**Exercise:**
Below is some data. Retype exactly the lines starting at the one with "return jnp.concatenate([x1 *" and ending at the one with "s = jnp.where(col_mask[None, None, :, None, :], s, -jnp.inf)".

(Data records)
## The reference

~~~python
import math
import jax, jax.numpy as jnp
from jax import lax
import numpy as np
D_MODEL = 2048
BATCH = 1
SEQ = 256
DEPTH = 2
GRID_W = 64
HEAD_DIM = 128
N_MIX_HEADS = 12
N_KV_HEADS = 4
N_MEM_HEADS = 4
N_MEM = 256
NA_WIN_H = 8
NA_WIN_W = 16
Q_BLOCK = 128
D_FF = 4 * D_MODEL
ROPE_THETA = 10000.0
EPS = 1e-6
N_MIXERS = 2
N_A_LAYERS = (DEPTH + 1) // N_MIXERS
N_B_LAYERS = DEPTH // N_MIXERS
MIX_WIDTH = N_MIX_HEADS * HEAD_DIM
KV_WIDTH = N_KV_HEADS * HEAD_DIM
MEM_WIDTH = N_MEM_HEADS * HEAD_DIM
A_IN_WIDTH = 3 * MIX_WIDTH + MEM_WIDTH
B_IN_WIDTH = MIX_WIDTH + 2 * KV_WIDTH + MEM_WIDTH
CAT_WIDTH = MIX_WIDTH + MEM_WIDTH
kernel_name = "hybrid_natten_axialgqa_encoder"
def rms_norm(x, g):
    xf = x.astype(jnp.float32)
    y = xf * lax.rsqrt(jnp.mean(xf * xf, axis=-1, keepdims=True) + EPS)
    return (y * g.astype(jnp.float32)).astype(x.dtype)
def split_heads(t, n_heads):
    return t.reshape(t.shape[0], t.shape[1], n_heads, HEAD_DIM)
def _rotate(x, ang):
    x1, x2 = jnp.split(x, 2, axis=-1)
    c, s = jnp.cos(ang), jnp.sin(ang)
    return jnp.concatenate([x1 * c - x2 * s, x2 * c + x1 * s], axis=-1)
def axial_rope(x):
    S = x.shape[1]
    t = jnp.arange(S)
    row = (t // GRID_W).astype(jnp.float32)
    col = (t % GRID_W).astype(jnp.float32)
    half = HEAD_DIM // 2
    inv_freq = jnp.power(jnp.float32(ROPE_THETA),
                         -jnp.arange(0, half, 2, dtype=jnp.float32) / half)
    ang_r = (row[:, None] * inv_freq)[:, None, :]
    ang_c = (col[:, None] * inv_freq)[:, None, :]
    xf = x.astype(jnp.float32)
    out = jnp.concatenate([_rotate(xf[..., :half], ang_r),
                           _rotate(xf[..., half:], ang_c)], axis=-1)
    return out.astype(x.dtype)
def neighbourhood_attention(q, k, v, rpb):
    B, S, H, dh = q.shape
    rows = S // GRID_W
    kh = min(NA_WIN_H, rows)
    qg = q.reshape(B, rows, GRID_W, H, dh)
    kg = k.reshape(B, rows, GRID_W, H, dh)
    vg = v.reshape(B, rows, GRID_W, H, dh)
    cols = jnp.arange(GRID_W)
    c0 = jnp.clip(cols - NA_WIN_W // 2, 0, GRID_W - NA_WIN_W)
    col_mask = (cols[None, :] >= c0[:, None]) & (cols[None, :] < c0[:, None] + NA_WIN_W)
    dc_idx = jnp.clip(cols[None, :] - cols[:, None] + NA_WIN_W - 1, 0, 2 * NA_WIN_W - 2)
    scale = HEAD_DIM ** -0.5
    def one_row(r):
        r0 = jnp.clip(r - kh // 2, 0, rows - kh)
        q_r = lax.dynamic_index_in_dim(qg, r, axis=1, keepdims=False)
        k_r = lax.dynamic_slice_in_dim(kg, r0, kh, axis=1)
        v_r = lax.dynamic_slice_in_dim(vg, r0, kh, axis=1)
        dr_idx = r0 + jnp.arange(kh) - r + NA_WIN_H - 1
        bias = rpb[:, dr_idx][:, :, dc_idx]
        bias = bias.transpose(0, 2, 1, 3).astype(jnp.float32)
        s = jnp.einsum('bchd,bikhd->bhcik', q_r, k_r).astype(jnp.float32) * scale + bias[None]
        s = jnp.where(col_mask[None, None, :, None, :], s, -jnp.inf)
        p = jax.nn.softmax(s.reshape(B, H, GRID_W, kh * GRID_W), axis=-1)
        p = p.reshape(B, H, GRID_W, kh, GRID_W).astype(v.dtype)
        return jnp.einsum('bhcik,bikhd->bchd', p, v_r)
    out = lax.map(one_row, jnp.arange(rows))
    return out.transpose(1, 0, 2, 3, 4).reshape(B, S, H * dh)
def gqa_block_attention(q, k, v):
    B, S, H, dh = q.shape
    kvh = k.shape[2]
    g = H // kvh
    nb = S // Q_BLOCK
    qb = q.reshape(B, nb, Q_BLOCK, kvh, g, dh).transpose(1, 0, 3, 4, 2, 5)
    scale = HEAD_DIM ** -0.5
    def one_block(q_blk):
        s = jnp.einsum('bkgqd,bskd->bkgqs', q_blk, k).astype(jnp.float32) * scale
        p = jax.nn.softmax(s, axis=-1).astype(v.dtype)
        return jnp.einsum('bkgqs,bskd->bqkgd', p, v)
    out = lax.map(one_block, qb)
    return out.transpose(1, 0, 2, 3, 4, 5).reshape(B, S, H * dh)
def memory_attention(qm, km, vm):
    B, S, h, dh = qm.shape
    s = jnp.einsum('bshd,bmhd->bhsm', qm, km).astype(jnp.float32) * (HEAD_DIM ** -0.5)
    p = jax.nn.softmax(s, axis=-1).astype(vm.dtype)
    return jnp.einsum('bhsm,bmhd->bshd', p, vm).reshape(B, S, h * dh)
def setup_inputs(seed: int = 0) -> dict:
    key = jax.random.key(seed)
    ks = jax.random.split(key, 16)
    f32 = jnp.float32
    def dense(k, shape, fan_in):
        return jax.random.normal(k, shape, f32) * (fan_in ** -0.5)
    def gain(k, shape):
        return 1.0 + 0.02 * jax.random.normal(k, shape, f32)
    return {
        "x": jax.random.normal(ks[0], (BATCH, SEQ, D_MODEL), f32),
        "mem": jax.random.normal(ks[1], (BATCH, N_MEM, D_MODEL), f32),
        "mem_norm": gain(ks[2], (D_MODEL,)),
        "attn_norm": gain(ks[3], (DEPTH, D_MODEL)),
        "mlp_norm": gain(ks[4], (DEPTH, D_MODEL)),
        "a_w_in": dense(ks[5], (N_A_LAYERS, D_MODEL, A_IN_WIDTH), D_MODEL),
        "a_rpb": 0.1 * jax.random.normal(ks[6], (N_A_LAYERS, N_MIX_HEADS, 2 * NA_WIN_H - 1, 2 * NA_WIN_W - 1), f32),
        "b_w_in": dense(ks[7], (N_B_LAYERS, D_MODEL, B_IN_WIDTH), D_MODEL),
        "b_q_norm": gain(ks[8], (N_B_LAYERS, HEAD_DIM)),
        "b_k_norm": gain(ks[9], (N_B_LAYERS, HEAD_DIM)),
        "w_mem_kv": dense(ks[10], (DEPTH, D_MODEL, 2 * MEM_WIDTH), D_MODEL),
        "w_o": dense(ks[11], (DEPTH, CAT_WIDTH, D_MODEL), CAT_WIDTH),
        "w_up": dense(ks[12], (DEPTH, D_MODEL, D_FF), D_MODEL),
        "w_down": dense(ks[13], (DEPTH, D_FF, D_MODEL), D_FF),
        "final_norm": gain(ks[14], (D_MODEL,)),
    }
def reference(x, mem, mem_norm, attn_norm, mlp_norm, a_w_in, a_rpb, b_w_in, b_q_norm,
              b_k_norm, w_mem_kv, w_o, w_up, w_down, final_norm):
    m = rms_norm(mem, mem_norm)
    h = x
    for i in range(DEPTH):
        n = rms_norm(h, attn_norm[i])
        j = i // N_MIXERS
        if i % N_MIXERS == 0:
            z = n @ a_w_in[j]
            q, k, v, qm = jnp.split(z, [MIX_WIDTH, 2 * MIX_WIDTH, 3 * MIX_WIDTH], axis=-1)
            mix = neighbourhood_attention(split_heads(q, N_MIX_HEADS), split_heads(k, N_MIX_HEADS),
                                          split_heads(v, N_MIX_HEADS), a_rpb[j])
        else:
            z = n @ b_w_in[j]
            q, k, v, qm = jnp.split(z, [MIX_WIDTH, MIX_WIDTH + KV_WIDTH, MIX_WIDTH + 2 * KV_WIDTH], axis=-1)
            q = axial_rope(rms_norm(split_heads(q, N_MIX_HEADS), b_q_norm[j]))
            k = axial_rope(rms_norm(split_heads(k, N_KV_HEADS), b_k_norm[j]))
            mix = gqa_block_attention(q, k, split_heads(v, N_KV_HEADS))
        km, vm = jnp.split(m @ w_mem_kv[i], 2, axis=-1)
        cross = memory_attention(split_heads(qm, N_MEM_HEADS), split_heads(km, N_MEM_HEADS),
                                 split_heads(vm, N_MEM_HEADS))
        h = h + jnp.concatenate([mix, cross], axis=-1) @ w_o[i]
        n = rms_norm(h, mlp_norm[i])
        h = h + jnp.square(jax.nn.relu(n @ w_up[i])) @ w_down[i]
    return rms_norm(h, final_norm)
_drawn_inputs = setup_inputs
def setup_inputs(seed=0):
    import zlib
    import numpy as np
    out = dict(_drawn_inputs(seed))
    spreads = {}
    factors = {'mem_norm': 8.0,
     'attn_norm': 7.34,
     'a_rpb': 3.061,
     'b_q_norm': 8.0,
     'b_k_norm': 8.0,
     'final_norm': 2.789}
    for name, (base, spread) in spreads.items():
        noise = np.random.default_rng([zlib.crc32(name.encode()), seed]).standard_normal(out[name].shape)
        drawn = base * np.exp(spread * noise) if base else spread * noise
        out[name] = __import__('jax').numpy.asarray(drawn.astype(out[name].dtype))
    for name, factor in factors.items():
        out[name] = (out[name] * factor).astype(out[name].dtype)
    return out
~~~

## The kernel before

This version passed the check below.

**Your solution:**
    return jnp.concatenate([x1 * c - x2 * s, x2 * c + x1 * s], axis=-1)
def axial_rope(x):
    S = x.shape[1]
    t = jnp.arange(S)
    row = (t // GRID_W).astype(jnp.float32)
    col = (t % GRID_W).astype(jnp.float32)
    half = HEAD_DIM // 2
    inv_freq = jnp.power(jnp.float32(ROPE_THETA),
                         -jnp.arange(0, half, 2, dtype=jnp.float32) / half)
    ang_r = (row[:, None] * inv_freq)[:, None, :]
    ang_c = (col[:, None] * inv_freq)[:, None, :]
    xf = x.astype(jnp.float32)
    out = jnp.concatenate([_rotate(xf[..., :half], ang_r),
                           _rotate(xf[..., half:], ang_c)], axis=-1)
    return out.astype(x.dtype)
def neighbourhood_attention(q, k, v, rpb):
    B, S, H, dh = q.shape
    rows = S // GRID_W
    kh = min(NA_WIN_H, rows)
    qg = q.reshape(B, rows, GRID_W, H, dh)
    kg = k.reshape(B, rows, GRID_W, H, dh)
    vg = v.reshape(B, rows, GRID_W, H, dh)
    cols = jnp.arange(GRID_W)
    c0 = jnp.clip(cols - NA_WIN_W // 2, 0, GRID_W - NA_WIN_W)
    col_mask = (cols[None, :] >= c0[:, None]) & (cols[None, :] < c0[:, None] + NA_WIN_W)
    dc_idx = jnp.clip(cols[None, :] - cols[:, None] + NA_WIN_W - 1, 0, 2 * NA_WIN_W - 2)
    scale = HEAD_DIM ** -0.5
    def one_row(r):
        r0 = jnp.clip(r - kh // 2, 0, rows - kh)
        q_r = lax.dynamic_index_in_dim(qg, r, axis=1, keepdims=False)
        k_r = lax.dynamic_slice_in_dim(kg, r0, kh, axis=1)
        v_r = lax.dynamic_slice_in_dim(vg, r0, kh, axis=1)
        dr_idx = r0 + jnp.arange(kh) - r + NA_WIN_H - 1
        bias = rpb[:, dr_idx][:, :, dc_idx]
        bias = bias.transpose(0, 2, 1, 3).astype(jnp.float32)
        s = jnp.einsum('bchd,bikhd->bhcik', q_r, k_r).astype(jnp.float32) * scale + bias[None]
        s = jnp.where(col_mask[None, None, :, None, :], s, -jnp.inf)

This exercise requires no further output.